## DIRECTIONS
Lines from the records below that contain the word "start" are to be copied out.

[Records excerpted from a collection]
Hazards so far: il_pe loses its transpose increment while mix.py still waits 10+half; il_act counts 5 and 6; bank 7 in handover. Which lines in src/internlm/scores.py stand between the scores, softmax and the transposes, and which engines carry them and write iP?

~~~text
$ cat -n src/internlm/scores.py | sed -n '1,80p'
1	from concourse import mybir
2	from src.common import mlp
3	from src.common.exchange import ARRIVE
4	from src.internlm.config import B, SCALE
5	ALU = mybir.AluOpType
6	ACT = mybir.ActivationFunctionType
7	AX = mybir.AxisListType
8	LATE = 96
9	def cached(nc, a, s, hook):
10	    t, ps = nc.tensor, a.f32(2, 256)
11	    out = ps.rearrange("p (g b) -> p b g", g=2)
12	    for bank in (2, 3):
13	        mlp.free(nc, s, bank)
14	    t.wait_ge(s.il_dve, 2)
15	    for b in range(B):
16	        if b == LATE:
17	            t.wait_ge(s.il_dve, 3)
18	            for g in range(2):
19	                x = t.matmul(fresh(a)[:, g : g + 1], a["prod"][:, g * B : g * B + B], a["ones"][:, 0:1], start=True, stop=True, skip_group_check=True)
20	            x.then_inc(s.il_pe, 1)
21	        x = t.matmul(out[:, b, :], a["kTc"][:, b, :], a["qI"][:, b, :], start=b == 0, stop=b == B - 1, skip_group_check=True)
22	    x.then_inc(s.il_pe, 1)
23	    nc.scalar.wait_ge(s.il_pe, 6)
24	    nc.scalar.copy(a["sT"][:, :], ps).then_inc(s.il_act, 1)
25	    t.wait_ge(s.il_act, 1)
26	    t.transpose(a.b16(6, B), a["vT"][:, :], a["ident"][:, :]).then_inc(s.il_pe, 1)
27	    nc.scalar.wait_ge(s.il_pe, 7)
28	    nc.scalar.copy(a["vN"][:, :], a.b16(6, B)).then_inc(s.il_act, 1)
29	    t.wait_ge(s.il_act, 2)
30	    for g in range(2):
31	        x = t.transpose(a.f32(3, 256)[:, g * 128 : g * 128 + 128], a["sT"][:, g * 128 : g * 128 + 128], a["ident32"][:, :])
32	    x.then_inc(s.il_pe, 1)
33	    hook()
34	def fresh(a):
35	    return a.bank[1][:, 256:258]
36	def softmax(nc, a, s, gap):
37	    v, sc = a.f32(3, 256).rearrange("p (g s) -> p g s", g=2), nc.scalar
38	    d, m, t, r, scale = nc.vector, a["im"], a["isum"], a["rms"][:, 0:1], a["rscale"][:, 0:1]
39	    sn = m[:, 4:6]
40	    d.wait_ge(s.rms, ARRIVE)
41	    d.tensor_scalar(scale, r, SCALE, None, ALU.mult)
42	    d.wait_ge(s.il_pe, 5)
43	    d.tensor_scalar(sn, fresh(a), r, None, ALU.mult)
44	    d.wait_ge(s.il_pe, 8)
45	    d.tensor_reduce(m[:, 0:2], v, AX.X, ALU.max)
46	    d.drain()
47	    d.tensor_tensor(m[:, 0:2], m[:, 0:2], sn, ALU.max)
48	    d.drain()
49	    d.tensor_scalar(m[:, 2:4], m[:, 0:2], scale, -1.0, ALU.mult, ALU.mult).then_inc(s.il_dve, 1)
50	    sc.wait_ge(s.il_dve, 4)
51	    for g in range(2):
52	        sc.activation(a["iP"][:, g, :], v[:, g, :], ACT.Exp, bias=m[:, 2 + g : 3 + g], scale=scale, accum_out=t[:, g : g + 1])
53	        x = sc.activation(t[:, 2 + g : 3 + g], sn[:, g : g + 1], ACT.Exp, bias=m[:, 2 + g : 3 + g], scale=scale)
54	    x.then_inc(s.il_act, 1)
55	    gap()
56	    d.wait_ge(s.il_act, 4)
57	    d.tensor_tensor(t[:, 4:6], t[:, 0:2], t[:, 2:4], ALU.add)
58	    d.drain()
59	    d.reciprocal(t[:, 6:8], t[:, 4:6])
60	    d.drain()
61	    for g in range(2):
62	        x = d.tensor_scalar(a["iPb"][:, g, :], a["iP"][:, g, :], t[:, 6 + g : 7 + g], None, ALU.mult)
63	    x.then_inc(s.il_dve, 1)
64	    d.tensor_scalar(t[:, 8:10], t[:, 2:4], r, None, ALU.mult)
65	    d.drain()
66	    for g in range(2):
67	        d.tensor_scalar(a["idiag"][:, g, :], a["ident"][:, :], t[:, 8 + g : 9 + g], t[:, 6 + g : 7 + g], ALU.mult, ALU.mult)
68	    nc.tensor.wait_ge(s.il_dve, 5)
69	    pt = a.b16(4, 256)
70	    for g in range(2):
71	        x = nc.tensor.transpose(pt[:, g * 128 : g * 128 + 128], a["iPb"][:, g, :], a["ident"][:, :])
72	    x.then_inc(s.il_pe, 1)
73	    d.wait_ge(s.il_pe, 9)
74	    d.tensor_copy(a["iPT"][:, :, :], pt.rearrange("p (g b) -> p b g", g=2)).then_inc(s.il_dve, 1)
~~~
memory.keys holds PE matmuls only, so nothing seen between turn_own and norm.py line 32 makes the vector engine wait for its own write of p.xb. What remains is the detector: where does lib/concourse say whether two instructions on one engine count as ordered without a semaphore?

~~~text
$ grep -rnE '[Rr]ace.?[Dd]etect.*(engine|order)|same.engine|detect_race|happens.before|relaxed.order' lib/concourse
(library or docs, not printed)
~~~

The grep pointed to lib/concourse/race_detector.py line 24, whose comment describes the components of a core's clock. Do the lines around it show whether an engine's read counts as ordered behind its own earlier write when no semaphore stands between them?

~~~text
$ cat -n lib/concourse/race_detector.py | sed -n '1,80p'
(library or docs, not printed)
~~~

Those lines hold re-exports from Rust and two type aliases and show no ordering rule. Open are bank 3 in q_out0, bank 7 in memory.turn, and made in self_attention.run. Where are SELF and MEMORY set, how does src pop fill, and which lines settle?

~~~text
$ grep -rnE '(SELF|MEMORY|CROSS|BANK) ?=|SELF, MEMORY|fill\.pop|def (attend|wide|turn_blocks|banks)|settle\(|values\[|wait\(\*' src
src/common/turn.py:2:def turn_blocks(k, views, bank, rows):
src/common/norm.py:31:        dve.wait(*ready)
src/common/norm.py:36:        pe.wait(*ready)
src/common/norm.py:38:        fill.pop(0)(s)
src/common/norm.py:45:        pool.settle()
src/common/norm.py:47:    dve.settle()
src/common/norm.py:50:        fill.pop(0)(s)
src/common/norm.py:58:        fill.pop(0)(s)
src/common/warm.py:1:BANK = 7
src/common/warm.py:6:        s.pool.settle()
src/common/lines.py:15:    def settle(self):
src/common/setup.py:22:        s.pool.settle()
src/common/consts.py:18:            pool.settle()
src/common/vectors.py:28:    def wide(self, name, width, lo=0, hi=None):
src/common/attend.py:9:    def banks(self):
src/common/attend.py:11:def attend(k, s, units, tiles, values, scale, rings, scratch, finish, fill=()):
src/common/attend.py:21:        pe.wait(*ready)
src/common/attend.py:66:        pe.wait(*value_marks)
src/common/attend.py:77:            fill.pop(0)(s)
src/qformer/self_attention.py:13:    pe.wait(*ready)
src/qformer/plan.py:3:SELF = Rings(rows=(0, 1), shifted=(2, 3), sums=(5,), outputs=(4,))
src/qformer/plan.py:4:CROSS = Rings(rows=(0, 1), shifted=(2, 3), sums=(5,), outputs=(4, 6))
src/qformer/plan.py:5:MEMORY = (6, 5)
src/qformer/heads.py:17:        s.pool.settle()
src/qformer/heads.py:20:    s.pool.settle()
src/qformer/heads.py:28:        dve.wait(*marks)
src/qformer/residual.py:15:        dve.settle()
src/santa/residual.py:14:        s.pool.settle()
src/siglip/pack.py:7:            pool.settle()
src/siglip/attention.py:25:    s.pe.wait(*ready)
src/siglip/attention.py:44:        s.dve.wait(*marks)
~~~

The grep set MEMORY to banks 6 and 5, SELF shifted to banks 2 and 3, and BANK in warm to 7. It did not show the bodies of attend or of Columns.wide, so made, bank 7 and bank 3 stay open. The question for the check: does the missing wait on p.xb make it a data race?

## RESPONSE FOR THIS EXERCISE
19	                x = t.matmul(fresh(a)[:, g : g + 1], a["prod"][:, g * B : g * B + B], a["ones"][:, 0:1], start=True, stop=True, skip_group_check=True)
21	        x = t.matmul(out[:, b, :], a["kTc"][:, b, :], a["qI"][:, b, :], start=b == 0, stop=b == B - 1, skip_group_check=True)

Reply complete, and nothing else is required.